(What you will do)
Retype the entries. Match them exactly.

++++ Data for processing ++++

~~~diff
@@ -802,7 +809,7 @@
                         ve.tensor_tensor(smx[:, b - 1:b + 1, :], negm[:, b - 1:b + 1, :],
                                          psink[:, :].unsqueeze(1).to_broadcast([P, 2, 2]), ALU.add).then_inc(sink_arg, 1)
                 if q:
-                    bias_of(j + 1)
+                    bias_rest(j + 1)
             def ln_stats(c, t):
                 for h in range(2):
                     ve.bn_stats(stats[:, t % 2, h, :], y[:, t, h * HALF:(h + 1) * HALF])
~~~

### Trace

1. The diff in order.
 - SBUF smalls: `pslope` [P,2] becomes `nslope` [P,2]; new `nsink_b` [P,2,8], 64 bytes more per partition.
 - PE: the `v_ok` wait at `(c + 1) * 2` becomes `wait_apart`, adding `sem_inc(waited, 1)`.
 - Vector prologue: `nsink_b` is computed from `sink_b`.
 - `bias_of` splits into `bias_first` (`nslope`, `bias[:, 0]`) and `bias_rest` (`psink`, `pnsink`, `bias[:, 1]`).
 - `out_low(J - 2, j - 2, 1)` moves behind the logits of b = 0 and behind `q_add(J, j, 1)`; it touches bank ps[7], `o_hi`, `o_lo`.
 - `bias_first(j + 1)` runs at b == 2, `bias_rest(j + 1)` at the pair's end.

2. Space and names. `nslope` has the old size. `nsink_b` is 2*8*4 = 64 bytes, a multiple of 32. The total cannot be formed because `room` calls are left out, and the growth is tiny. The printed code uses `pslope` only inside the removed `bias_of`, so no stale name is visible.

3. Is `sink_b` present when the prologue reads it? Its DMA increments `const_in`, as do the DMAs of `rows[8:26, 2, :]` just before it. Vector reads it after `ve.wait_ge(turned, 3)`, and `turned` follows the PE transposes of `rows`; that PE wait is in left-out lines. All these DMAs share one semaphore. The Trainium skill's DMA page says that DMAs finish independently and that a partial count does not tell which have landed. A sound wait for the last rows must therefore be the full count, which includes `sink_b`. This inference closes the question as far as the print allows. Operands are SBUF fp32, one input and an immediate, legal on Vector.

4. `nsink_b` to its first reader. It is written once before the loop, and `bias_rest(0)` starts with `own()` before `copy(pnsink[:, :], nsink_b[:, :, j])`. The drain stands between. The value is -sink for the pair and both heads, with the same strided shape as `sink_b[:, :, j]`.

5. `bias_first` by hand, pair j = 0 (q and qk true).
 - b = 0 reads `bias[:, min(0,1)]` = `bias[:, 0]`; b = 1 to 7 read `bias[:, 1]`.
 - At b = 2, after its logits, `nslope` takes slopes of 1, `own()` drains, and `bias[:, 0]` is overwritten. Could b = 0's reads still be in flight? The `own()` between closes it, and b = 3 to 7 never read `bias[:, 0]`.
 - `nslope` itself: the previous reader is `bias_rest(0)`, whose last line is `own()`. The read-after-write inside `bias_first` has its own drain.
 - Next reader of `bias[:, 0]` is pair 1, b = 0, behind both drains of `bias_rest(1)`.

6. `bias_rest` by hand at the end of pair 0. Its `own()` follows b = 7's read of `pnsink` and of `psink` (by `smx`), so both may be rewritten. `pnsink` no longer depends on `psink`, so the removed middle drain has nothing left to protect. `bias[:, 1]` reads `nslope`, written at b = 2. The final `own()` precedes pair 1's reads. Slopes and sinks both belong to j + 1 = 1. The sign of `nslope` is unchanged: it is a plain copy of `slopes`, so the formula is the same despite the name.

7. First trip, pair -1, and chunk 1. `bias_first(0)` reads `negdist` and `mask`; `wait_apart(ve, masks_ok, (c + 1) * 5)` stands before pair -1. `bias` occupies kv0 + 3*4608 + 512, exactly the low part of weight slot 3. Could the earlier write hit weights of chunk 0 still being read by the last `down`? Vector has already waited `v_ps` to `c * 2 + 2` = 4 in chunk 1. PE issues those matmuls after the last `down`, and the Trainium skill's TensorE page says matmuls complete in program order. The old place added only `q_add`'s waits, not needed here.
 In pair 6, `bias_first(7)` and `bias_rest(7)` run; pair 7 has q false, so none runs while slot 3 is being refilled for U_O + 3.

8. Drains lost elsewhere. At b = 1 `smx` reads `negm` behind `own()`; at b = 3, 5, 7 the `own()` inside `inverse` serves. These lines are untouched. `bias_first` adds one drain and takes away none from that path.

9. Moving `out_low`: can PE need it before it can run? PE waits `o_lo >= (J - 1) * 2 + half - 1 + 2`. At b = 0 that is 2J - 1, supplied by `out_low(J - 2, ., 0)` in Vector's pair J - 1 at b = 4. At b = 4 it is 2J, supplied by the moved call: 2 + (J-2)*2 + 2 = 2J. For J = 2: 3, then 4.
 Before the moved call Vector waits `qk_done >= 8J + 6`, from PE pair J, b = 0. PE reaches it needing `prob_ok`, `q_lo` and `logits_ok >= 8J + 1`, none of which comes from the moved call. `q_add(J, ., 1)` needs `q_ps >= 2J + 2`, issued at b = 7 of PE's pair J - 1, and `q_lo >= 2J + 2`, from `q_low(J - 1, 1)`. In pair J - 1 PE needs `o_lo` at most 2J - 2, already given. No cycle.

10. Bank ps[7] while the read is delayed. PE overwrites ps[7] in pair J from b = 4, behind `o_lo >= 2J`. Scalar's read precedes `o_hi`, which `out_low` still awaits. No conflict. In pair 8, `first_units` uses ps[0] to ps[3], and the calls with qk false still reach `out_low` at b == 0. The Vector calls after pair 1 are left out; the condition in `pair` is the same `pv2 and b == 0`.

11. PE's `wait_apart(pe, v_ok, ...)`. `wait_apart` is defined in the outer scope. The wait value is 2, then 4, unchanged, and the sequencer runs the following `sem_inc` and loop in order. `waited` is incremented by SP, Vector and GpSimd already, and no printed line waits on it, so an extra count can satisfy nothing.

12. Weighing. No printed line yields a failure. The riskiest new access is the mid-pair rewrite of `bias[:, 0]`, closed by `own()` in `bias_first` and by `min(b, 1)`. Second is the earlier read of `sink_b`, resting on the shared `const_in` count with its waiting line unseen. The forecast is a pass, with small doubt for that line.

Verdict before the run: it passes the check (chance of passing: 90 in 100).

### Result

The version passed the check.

++++

(Solution to this task)
~~~diff
@@ -802,7 +809,7 @@
                         ve.tensor_tensor(smx[:, b - 1:b + 1, :], negm[:, b - 1:b + 1, :],
                                          psink[:, :].unsqueeze(1).to_broadcast([P, 2, 2]), ALU.add).then_inc(sink_arg, 1)
                 if q:
-                    bias_of(j + 1)
+                    bias_rest(j + 1)
             def ln_stats(c, t):
                 for h in range(2):
                     ve.bn_stats(stats[:, t % 2, h, :], y[:, t, h * HALF:(h + 1) * HALF])
~~~

### Trace

1. The diff in order.
 - SBUF smalls: `pslope` [P,2] becomes `nslope` [P,2]; new `nsink_b` [P,2,8], 64 bytes more per partition.
 - PE: the `v_ok` wait at `(c + 1) * 2` becomes `wait_apart`, adding `sem_inc(waited, 1)`.
 - Vector prologue: `nsink_b` is computed from `sink_b`.
 - `bias_of` splits into `bias_first` (`nslope`, `bias[:, 0]`) and `bias_rest` (`psink`, `pnsink`, `bias[:, 1]`).
 - `out_low(J - 2, j - 2, 1)` moves behind the logits of b = 0 and behind `q_add(J, j, 1)`; it touches bank ps[7], `o_hi`, `o_lo`.
 - `bias_first(j + 1)` runs at b == 2, `bias_rest(j + 1)` at the pair's end.

2. Space and names. `nslope` has the old size. `nsink_b` is 2*8*4 = 64 bytes, a multiple of 32. The total cannot be formed because `room` calls are left out, and the growth is tiny. The printed code uses `pslope` only inside the removed `bias_of`, so no stale name is visible.

3. Is `sink_b` present when the prologue reads it? Its DMA increments `const_in`, as do the DMAs of `rows[8:26, 2, :]` just before it. Vector reads it after `ve.wait_ge(turned, 3)`, and `turned` follows the PE transposes of `rows`; that PE wait is in left-out lines. All these DMAs share one semaphore. The Trainium skill's DMA page says that DMAs finish independently and that a partial count does not tell which have landed. A sound wait for the last rows must therefore be the full count, which includes `sink_b`. This inference closes the question as far as the print allows. Operands are SBUF fp32, one input and an immediate, legal on Vector.

4. `nsink_b` to its first reader. It is written once before the loop, and `bias_rest(0)` starts with `own()` before `copy(pnsink[:, :], nsink_b[:, :, j])`. The drain stands between. The value is -sink for the pair and both heads, with the same strided shape as `sink_b[:, :, j]`.

5. `bias_first` by hand, pair j = 0 (q and qk true).
 - b = 0 reads `bias[:, min(0,1)]` = `bias[:, 0]`; b = 1 to 7 read `bias[:, 1]`.
 - At b = 2, after its logits, `nslope` takes slopes of 1, `own()` drains, and `bias[:, 0]` is overwritten. Could b = 0's reads still be in flight? The `own()` between closes it, and b = 3 to 7 never read `bias[:, 0]`.
 - `nslope` itself: the previous reader is `bias_rest(0)`, whose last line is `own()`. The read-after-write inside `bias_first` has its own drain.
 - Next reader of `bias[:, 0]` is pair 1, b = 0, behind both drains of `bias_rest(1)`.

6. `bias_rest` by hand at the end of pair 0. Its `own()` follows b = 7's read of `pnsink` and of `psink` (by `smx`), so both may be rewritten. `pnsink` no longer depends on `psink`, so the removed middle drain has nothing left to protect. `bias[:, 1]` reads `nslope`, written at b = 2. The final `own()` precedes pair 1's reads. Slopes and sinks both belong to j + 1 = 1. The sign of `nslope` is unchanged: it is a plain copy of `slopes`, so the formula is the same despite the name.

7. First trip, pair -1, and chunk 1. `bias_first(0)` reads `negdist` and `mask`; `wait_apart(ve, masks_ok, (c + 1) * 5)` stands before pair -1. `bias` occupies kv0 + 3*4608 + 512, exactly the low part of weight slot 3. Could the earlier write hit weights of chunk 0 still being read by the last `down`? Vector has already waited `v_ps` to `c * 2 + 2` = 4 in chunk 1. PE issues those matmuls after the last `down`, and the Trainium skill's TensorE page says matmuls complete in program order. The old place added only `q_add`'s waits, not needed here.
 In pair 6, `bias_first(7)` and `bias_rest(7)` run; pair 7 has q false, so none runs while slot 3 is being refilled for U_O + 3.

8. Drains lost elsewhere. At b = 1 `smx` reads `negm` behind `own()`; at b = 3, 5, 7 the `own()` inside `inverse` serves. These lines are untouched. `bias_first` adds one drain and takes away none from that path.

9. Moving `out_low`: can PE need it before it can run? PE waits `o_lo >= (J - 1) * 2 + half - 1 + 2`. At b = 0 that is 2J - 1, supplied by `out_low(J - 2, ., 0)` in Vector's pair J - 1 at b = 4. At b = 4 it is 2J, supplied by the moved call: 2 + (J-2)*2 + 2 = 2J. For J = 2: 3, then 4.
 Before the moved call Vector waits `qk_done >= 8J + 6`, from PE pair J, b = 0. PE reaches it needing `prob_ok`, `q_lo` and `logits_ok >= 8J + 1`, none of which comes from the moved call. `q_add(J, ., 1)` needs `q_ps >= 2J + 2`, issued at b = 7 of PE's pair J - 1, and `q_lo >= 2J + 2`, from `q_low(J - 1, 1)`. In pair J - 1 PE needs `o_lo` at most 2J - 2, already given. No cycle.

10. Bank ps[7] while the read is delayed. PE overwrites ps[7] in pair J from b = 4, behind `o_lo >= 2J`. Scalar's read precedes `o_hi`, which `out_low` still awaits. No conflict. In pair 8, `first_units` uses ps[0] to ps[3], and the calls with qk false still reach `out_low` at b == 0. The Vector calls after pair 1 are left out; the condition in `pair` is the same `pv2 and b == 0`.

11. PE's `wait_apart(pe, v_ok, ...)`. `wait_apart` is defined in the outer scope. The wait value is 2, then 4, unchanged, and the sequencer runs the following `sem_inc` and loop in order. `waited` is incremented by SP, Vector and GpSimd already, and no printed line waits on it, so an extra count can satisfy nothing.

12. Weighing. No printed line yields a failure. The riskiest new access is the mid-pair rewrite of `bias[:, 0]`, closed by `own()` in `bias_first` and by `min(b, 1)`. Second is the earlier read of `sink_b`, resting on the shared `const_in` count with its waiting line unseen. The forecast is a pass, with small doubt for that line.

Verdict before the run: it passes the check (chance of passing: 90 in 100).

### Result

The version passed the check.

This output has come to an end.